◆ EXERCISE
From the data below, return the exact lines starting at the line containing "self.ftag = tag" and ending at the line containing "bufs=14) for c", both included, and nothing else.

Entries taken from a collection

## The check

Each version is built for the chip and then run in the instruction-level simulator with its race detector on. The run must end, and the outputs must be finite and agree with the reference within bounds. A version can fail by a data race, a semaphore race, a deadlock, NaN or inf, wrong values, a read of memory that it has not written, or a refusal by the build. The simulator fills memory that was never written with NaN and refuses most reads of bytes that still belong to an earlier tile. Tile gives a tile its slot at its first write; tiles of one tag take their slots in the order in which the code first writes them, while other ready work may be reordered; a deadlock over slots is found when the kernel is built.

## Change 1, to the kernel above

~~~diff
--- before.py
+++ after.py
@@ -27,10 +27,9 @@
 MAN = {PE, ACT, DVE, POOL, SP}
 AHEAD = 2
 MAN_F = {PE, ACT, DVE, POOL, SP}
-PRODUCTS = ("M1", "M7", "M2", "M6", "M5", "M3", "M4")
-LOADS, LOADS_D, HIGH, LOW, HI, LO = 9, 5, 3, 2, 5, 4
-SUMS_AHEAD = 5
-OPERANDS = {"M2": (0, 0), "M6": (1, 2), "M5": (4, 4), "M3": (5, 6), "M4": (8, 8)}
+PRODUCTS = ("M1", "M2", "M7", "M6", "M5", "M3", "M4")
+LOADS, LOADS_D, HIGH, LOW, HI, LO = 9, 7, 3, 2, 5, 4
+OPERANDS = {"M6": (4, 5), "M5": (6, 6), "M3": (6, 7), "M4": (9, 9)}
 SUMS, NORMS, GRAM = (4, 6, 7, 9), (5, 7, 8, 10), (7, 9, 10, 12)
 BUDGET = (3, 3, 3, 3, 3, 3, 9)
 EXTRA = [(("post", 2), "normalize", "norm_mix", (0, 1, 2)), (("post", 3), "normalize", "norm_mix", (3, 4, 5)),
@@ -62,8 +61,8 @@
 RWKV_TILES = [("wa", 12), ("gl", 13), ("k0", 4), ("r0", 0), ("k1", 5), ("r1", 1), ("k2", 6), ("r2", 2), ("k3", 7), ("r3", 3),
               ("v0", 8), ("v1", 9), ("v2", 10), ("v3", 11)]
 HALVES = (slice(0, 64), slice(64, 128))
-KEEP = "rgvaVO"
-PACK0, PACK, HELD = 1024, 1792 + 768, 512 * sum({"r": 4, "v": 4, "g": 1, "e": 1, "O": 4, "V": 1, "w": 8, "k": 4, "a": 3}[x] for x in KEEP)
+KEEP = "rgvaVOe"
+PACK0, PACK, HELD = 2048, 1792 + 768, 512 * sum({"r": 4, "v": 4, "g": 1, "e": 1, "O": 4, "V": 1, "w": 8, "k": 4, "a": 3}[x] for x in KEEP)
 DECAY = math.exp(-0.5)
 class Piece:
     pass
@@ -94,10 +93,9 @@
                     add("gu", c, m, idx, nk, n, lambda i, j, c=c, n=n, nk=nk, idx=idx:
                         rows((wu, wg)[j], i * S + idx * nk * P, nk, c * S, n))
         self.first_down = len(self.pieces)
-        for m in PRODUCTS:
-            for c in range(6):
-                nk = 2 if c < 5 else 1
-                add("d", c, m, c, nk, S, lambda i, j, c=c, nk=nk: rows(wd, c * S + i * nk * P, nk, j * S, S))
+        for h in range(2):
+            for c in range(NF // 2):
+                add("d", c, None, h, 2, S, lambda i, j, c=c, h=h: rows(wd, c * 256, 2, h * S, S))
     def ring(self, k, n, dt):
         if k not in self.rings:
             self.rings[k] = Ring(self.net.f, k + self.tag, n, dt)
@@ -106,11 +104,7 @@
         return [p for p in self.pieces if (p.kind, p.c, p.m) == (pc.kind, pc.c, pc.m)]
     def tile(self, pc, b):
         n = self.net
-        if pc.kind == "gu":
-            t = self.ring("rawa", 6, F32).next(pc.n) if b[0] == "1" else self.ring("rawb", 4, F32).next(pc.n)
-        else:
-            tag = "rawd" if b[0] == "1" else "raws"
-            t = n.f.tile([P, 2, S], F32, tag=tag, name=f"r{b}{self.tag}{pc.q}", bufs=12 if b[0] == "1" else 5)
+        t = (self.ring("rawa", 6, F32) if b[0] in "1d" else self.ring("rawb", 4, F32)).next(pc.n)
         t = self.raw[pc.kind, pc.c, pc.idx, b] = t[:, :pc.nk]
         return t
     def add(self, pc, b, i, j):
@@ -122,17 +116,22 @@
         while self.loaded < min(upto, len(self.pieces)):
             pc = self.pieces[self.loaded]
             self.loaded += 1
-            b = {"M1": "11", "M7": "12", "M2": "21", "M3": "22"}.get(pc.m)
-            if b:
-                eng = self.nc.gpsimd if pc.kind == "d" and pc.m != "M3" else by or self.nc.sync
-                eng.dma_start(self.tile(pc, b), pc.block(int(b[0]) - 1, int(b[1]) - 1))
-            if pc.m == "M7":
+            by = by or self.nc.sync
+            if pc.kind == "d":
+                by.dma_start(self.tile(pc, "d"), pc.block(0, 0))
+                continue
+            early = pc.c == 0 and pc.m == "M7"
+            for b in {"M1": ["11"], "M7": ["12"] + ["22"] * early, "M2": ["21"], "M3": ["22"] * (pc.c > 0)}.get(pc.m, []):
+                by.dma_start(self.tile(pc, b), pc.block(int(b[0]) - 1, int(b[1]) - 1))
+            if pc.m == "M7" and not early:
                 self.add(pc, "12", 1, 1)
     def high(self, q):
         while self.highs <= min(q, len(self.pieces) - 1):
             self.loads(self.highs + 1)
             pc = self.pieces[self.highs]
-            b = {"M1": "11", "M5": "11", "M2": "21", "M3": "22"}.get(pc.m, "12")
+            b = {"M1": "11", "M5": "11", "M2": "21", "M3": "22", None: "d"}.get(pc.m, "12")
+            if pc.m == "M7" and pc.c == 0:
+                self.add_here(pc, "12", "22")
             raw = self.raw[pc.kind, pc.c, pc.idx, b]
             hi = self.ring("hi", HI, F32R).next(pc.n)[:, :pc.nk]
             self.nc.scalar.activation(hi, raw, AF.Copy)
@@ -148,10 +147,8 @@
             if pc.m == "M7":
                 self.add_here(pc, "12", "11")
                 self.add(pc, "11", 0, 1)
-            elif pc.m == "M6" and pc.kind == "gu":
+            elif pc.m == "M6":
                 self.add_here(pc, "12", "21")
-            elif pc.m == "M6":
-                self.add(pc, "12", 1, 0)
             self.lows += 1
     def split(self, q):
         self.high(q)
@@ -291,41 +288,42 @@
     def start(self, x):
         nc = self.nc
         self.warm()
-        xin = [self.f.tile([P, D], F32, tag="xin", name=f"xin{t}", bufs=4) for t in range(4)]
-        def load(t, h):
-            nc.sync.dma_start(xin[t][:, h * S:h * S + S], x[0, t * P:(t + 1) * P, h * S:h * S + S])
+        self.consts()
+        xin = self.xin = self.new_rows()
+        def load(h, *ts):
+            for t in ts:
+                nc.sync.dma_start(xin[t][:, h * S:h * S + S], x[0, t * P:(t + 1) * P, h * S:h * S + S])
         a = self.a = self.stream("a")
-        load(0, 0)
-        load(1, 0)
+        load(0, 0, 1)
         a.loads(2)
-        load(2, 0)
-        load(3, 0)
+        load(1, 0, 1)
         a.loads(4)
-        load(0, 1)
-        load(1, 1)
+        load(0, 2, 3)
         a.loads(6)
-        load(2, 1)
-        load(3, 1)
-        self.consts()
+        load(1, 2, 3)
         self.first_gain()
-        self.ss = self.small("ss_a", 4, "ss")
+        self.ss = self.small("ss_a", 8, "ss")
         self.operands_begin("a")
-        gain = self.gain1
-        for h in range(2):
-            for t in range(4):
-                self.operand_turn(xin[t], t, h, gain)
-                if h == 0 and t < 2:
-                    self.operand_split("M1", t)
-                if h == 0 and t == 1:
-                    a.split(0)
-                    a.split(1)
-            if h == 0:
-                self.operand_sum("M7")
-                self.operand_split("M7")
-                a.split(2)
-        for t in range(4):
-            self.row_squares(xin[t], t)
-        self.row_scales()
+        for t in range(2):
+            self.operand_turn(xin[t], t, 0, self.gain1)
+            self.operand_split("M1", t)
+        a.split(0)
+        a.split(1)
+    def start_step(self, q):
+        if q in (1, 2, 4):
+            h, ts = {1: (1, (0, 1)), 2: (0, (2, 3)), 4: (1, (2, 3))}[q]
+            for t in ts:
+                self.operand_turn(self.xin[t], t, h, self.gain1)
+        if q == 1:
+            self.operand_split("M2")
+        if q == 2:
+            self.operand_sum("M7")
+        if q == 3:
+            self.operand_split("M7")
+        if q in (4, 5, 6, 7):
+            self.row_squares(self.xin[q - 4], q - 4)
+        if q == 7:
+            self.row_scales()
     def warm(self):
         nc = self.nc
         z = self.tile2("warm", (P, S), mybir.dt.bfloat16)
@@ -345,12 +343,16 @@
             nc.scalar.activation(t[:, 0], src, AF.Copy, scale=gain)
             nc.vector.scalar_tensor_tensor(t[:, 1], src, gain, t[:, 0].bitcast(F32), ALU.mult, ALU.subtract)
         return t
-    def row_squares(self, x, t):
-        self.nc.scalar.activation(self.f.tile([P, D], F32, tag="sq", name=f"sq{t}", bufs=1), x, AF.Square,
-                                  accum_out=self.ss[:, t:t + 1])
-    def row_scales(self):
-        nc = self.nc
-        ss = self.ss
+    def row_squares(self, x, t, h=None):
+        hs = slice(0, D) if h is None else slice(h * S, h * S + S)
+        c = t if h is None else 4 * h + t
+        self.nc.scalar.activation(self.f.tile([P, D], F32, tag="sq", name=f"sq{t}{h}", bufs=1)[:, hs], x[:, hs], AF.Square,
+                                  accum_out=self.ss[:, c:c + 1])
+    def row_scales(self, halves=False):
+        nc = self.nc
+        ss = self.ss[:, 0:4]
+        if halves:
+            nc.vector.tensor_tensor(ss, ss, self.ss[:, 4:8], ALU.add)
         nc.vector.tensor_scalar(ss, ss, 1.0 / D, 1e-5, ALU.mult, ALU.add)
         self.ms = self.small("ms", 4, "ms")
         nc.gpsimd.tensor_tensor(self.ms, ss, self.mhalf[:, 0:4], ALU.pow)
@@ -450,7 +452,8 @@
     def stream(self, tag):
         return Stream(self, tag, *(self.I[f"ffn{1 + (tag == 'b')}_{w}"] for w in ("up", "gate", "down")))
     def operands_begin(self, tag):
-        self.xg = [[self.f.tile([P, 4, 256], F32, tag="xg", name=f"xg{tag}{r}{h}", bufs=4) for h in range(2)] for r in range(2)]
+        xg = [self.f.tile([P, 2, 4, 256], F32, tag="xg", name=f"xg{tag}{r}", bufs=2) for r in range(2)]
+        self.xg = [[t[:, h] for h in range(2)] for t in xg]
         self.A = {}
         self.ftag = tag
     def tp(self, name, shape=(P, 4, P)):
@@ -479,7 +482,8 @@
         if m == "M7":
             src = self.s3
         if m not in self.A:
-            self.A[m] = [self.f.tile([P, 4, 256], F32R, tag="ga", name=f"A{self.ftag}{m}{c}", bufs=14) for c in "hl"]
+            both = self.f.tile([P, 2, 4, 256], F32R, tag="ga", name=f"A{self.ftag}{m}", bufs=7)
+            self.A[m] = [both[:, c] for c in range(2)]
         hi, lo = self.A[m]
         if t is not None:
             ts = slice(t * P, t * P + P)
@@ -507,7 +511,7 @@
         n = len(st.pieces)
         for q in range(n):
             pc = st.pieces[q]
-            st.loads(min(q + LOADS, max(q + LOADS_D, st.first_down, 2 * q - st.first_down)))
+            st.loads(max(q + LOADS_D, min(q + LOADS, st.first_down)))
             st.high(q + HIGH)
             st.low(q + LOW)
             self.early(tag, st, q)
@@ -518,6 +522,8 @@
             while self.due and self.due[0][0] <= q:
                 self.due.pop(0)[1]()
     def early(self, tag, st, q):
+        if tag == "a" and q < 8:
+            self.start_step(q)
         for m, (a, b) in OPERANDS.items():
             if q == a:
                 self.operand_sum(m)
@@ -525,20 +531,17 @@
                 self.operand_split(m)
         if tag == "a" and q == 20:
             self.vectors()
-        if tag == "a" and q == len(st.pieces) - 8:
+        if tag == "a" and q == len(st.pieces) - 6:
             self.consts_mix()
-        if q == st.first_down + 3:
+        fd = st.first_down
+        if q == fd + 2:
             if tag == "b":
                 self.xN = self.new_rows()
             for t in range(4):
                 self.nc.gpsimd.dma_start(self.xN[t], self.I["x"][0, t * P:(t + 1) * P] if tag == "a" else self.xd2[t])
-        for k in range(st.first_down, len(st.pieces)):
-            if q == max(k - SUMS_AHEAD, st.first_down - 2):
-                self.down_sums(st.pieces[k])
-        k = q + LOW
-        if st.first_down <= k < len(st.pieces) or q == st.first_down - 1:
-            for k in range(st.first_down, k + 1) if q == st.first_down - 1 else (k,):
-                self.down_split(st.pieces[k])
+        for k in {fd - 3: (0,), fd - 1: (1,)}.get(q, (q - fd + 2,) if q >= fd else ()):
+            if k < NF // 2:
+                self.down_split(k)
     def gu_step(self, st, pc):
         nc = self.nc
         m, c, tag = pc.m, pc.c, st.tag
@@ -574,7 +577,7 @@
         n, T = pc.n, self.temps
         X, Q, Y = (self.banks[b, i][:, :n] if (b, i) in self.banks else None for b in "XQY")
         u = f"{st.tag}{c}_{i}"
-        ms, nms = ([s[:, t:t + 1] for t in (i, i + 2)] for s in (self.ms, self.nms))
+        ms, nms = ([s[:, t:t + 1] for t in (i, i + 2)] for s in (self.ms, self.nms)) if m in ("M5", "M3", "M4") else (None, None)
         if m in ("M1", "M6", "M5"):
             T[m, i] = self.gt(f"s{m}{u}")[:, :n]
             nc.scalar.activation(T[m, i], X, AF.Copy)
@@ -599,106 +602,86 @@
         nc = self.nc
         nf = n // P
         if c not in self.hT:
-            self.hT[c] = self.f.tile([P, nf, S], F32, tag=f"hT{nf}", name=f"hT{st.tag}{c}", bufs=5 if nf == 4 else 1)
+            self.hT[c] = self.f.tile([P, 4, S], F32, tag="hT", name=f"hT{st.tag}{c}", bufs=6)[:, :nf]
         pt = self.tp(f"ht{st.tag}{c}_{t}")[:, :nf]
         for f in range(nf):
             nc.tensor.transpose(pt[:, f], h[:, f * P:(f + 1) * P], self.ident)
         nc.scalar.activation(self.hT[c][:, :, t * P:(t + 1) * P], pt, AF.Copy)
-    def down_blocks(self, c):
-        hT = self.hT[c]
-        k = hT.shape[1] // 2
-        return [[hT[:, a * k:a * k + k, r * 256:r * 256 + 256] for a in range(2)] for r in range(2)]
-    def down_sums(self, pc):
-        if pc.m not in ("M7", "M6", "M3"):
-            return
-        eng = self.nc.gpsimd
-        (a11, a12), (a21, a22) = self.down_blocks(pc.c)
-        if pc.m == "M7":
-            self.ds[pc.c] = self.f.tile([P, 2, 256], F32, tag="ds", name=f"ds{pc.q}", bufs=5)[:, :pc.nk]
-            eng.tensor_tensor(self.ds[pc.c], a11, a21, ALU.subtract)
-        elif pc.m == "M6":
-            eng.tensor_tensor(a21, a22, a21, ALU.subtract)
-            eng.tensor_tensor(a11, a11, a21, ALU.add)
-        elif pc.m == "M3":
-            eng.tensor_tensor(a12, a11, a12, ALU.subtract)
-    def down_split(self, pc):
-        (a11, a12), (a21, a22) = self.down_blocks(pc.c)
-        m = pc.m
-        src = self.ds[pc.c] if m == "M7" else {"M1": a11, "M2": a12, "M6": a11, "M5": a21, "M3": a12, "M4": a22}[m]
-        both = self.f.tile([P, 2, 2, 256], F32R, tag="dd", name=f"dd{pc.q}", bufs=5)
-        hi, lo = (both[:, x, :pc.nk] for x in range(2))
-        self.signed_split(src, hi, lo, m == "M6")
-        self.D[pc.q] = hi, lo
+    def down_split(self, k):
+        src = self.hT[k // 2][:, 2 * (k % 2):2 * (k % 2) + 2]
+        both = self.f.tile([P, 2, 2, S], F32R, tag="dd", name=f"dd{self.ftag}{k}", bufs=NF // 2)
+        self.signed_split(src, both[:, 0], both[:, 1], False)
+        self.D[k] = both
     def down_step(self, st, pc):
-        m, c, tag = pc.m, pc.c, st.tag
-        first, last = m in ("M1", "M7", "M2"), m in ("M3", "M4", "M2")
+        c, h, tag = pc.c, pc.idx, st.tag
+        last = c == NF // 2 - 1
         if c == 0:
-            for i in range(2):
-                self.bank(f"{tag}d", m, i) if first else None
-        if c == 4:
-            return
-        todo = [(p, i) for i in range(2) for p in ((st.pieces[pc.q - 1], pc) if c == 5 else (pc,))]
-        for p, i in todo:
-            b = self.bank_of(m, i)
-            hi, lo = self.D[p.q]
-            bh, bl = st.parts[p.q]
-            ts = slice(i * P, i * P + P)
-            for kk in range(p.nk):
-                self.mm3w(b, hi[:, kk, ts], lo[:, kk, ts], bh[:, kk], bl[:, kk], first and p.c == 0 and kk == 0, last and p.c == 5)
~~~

◆ OUTPUT OF THE TASK
         self.ftag = tag
     def tp(self, name, shape=(P, 4, P)):
@@ -479,7 +482,8 @@
         if m == "M7":
             src = self.s3
         if m not in self.A:
-            self.A[m] = [self.f.tile([P, 4, 256], F32R, tag="ga", name=f"A{self.ftag}{m}{c}", bufs=14) for c in "hl"]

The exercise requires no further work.